HOW TO COMPLETE THIS TASK: Please return the lines, both ends included, that run from the one containing "30]]] mode=Const constant=0" to the last line of the data below, exactly and alone.

(ENTRIES SUPPLIED)

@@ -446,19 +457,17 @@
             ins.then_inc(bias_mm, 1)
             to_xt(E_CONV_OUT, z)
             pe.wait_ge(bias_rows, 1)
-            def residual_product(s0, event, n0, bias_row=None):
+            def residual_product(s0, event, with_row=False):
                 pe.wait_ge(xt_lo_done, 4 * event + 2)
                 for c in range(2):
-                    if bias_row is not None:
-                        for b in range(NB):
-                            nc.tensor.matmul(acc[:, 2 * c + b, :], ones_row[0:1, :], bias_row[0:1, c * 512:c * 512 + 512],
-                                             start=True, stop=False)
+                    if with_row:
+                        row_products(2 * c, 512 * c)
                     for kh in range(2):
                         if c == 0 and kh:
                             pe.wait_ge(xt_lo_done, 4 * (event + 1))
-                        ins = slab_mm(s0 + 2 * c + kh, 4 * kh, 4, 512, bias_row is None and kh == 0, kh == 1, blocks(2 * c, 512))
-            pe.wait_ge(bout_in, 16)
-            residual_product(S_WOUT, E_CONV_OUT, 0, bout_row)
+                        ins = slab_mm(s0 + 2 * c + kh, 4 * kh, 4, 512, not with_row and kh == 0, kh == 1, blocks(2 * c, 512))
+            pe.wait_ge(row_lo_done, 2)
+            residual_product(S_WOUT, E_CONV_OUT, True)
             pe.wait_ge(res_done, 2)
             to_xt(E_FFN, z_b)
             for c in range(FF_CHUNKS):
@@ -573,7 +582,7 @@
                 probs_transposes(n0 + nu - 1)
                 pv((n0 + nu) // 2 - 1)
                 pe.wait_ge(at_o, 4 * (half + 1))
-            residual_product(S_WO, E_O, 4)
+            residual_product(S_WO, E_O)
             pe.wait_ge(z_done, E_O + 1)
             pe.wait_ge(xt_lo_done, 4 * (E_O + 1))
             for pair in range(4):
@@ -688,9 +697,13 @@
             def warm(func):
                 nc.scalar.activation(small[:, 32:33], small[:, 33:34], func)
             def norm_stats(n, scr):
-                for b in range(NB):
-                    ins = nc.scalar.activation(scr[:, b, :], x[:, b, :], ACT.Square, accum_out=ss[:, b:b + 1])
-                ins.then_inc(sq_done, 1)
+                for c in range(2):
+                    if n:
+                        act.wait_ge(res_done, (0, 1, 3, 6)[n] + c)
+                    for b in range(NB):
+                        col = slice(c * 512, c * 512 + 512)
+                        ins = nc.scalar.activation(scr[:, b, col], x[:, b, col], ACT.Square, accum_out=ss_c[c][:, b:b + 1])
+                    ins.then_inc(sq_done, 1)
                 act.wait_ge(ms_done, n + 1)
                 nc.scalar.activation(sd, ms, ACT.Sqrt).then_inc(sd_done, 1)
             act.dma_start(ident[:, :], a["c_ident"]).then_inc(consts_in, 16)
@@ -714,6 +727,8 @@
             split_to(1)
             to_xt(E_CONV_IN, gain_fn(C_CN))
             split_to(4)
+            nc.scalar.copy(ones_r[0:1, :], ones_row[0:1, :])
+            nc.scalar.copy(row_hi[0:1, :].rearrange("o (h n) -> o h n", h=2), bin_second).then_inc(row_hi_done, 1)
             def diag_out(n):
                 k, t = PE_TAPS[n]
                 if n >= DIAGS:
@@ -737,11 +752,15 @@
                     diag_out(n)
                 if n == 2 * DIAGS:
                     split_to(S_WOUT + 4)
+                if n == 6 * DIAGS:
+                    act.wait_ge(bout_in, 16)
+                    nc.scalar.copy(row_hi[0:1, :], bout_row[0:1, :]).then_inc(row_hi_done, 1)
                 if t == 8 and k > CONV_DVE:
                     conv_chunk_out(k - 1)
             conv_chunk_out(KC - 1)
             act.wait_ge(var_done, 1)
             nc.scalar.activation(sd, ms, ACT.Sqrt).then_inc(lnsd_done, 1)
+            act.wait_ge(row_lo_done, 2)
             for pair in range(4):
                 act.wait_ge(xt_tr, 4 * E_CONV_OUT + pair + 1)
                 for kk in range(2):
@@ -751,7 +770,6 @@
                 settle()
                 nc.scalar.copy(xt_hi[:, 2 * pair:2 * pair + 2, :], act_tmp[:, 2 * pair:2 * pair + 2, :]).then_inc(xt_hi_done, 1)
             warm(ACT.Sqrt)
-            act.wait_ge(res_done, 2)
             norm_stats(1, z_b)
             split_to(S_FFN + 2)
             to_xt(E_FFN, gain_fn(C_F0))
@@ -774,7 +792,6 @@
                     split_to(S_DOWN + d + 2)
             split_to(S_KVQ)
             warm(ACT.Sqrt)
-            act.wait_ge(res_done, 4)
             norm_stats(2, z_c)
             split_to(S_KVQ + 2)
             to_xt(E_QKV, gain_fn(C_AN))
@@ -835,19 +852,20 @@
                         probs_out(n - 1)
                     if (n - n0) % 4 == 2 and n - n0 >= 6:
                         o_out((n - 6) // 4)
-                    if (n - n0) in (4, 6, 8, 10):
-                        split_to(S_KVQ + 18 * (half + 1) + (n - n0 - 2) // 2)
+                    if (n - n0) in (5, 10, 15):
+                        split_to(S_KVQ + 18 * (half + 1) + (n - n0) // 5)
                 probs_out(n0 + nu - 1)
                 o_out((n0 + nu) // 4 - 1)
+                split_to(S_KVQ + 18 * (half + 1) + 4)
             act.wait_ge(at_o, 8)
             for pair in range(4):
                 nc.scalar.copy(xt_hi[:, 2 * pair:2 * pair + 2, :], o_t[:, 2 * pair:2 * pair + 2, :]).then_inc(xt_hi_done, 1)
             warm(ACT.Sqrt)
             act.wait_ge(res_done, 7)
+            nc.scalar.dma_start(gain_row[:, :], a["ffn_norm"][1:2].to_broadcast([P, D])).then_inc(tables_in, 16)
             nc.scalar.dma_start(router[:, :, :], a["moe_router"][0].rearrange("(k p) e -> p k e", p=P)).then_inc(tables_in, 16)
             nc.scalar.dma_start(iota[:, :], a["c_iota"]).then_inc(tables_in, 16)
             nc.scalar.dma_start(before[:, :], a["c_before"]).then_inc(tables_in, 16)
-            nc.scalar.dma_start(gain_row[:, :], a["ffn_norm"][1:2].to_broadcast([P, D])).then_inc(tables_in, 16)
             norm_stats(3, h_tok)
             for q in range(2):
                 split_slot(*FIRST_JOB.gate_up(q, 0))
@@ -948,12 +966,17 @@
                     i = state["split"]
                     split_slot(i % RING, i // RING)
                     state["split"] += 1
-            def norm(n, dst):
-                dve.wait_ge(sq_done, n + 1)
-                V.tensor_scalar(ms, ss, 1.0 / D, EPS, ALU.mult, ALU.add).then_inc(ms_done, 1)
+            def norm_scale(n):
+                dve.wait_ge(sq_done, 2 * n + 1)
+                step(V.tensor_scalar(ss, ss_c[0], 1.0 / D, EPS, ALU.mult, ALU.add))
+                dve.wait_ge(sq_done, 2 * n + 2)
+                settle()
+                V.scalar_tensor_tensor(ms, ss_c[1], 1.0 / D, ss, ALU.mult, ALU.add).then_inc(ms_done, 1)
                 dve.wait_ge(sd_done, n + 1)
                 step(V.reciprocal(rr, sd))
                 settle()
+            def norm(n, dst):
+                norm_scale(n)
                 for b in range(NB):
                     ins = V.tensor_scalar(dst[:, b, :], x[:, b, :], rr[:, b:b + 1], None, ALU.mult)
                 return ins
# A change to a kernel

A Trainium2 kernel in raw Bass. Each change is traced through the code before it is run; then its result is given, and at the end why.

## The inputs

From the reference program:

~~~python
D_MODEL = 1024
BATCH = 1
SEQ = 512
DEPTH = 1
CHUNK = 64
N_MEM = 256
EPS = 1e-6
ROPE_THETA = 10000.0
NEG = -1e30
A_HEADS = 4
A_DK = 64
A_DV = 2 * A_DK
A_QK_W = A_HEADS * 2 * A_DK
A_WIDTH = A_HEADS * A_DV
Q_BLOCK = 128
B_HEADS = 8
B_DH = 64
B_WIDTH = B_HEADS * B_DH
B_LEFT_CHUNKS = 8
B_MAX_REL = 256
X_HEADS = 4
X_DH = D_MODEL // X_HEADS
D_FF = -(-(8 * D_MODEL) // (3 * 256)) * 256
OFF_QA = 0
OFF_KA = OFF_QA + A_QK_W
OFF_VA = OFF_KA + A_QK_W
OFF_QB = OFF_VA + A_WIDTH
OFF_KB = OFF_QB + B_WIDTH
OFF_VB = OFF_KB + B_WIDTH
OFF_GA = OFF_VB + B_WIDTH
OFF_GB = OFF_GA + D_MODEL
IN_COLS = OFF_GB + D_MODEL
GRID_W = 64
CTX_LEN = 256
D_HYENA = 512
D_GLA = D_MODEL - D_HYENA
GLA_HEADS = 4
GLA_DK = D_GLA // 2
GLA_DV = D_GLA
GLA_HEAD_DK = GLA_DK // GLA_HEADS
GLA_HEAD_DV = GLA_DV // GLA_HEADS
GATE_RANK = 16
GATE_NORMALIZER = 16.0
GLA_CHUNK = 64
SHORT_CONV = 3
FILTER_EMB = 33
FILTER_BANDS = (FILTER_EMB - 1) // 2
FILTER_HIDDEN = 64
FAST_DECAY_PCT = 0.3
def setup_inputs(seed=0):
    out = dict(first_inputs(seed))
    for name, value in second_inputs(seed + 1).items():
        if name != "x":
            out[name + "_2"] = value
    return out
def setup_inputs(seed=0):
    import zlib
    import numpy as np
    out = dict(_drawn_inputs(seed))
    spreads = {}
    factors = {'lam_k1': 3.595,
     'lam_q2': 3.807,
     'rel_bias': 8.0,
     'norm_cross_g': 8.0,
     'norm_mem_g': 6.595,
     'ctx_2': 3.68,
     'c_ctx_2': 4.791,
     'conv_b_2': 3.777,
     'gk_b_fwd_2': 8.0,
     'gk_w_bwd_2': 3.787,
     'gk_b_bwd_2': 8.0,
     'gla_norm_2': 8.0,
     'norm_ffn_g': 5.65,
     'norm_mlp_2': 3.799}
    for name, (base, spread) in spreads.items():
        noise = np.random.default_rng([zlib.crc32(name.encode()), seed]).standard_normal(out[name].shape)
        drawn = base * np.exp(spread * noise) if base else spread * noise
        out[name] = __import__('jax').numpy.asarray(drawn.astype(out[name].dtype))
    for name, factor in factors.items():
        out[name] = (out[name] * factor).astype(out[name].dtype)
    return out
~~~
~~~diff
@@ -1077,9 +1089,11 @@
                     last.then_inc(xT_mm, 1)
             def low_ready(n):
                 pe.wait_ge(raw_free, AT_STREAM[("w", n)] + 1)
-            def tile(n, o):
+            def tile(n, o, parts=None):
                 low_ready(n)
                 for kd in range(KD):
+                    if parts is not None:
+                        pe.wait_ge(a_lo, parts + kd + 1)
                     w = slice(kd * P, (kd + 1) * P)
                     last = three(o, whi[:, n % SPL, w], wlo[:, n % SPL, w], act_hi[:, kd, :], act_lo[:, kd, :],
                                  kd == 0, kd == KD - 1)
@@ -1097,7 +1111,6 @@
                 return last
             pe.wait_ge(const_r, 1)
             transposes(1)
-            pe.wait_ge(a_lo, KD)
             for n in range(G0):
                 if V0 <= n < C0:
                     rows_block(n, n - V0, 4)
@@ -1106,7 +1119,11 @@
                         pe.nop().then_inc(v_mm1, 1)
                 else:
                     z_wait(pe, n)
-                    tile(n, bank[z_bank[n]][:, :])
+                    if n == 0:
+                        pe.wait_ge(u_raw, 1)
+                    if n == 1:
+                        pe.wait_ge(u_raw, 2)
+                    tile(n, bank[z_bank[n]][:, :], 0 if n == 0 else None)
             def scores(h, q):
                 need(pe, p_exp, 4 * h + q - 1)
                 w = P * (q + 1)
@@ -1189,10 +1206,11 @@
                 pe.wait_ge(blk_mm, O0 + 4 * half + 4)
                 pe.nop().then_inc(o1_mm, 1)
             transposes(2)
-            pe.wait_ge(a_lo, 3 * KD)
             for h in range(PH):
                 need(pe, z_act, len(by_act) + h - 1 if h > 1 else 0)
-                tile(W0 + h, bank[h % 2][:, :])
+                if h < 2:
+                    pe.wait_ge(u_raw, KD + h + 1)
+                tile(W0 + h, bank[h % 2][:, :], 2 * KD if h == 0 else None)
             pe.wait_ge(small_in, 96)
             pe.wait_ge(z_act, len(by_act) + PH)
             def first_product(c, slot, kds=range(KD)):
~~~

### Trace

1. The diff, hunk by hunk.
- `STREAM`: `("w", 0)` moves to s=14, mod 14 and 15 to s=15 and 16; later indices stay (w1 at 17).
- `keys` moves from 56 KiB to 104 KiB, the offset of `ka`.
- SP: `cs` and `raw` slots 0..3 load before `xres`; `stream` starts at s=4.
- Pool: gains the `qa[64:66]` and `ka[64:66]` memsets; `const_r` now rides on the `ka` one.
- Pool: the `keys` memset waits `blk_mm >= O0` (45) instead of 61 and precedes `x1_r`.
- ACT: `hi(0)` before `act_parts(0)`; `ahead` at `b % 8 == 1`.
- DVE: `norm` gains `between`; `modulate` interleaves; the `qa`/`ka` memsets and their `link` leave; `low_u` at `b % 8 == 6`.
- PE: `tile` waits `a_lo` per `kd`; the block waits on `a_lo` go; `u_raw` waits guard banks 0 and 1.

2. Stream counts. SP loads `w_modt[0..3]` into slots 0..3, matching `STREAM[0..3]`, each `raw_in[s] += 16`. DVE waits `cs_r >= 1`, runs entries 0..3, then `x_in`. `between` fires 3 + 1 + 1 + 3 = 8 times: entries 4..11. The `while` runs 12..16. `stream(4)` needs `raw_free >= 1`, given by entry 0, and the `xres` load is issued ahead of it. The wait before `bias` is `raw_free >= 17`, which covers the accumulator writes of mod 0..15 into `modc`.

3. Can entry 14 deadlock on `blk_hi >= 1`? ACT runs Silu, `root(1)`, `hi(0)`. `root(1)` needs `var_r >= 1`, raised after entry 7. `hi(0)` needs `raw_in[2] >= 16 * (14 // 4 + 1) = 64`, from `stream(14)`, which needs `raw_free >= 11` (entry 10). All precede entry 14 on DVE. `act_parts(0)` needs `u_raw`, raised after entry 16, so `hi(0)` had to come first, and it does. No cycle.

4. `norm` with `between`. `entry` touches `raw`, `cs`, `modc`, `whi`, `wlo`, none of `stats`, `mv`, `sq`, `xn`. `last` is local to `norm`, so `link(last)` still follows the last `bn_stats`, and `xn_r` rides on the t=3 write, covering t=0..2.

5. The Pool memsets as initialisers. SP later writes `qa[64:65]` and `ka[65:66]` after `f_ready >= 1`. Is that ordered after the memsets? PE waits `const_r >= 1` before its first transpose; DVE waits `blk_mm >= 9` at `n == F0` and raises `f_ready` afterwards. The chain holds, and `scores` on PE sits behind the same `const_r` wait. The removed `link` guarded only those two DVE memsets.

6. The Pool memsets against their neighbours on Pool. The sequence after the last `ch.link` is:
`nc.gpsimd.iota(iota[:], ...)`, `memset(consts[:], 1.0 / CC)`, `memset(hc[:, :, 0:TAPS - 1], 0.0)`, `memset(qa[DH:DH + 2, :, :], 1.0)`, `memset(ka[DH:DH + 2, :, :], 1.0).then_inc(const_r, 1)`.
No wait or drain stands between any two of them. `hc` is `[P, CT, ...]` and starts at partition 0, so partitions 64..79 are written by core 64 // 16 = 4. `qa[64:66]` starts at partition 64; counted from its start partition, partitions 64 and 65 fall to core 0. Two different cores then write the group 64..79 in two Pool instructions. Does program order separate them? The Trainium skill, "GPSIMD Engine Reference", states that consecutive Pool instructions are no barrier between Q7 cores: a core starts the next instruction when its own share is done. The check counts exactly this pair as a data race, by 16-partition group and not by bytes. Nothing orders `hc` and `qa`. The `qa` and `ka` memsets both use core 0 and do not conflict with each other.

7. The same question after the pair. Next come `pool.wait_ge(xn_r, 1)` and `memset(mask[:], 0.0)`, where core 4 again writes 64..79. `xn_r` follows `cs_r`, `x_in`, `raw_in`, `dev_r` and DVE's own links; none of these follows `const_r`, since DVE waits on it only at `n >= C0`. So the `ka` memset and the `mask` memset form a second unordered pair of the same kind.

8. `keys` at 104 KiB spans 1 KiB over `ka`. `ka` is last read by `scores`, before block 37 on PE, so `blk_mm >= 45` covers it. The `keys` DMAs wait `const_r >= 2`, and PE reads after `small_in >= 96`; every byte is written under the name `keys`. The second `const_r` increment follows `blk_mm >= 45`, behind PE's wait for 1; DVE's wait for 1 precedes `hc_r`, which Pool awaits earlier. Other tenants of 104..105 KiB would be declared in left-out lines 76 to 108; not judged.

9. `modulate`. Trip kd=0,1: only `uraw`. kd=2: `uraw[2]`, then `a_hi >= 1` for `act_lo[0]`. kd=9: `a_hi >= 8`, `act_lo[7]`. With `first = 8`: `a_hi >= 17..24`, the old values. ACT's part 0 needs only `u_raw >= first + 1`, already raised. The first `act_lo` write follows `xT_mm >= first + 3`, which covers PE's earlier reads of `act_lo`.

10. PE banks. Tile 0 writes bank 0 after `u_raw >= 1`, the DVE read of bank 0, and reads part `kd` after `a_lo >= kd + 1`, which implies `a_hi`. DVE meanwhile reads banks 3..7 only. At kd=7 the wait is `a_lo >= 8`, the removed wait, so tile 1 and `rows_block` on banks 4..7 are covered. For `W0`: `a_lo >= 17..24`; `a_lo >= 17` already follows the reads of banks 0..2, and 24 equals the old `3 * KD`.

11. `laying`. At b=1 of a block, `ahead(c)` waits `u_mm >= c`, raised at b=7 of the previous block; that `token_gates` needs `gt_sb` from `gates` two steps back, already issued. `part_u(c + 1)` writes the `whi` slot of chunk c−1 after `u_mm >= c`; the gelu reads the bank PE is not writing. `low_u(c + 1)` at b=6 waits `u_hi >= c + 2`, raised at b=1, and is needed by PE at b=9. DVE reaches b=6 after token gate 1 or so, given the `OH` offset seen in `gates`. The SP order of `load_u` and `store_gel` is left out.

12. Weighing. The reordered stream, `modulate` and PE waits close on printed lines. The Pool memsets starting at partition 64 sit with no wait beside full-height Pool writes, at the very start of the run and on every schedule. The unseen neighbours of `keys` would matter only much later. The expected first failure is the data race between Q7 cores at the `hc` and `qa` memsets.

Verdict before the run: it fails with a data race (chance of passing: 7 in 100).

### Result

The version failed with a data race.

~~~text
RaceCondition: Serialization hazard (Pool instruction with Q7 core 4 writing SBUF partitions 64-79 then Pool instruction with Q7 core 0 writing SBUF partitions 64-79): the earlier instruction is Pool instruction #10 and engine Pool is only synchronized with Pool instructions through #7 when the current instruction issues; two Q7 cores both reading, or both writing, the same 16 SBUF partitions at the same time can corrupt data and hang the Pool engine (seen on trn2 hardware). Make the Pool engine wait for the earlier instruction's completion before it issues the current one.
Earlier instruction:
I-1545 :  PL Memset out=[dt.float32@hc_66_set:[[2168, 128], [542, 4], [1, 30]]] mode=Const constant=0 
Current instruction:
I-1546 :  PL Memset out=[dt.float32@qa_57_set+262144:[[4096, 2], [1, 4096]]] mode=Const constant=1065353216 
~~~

(End ENTRIES SUPPLIED)

ANSWER BOX:
I-1545 :  PL Memset out=[dt.float32@hc_66_set:[[2168, 128], [542, 4], [1, 30]]] mode=Const constant=0 
Current instruction:
I-1546 :  PL Memset out=[dt.float32@qa_57_set+262144:[[4096, 2], [1, 4096]]] mode=Const constant=1065353216 
~~~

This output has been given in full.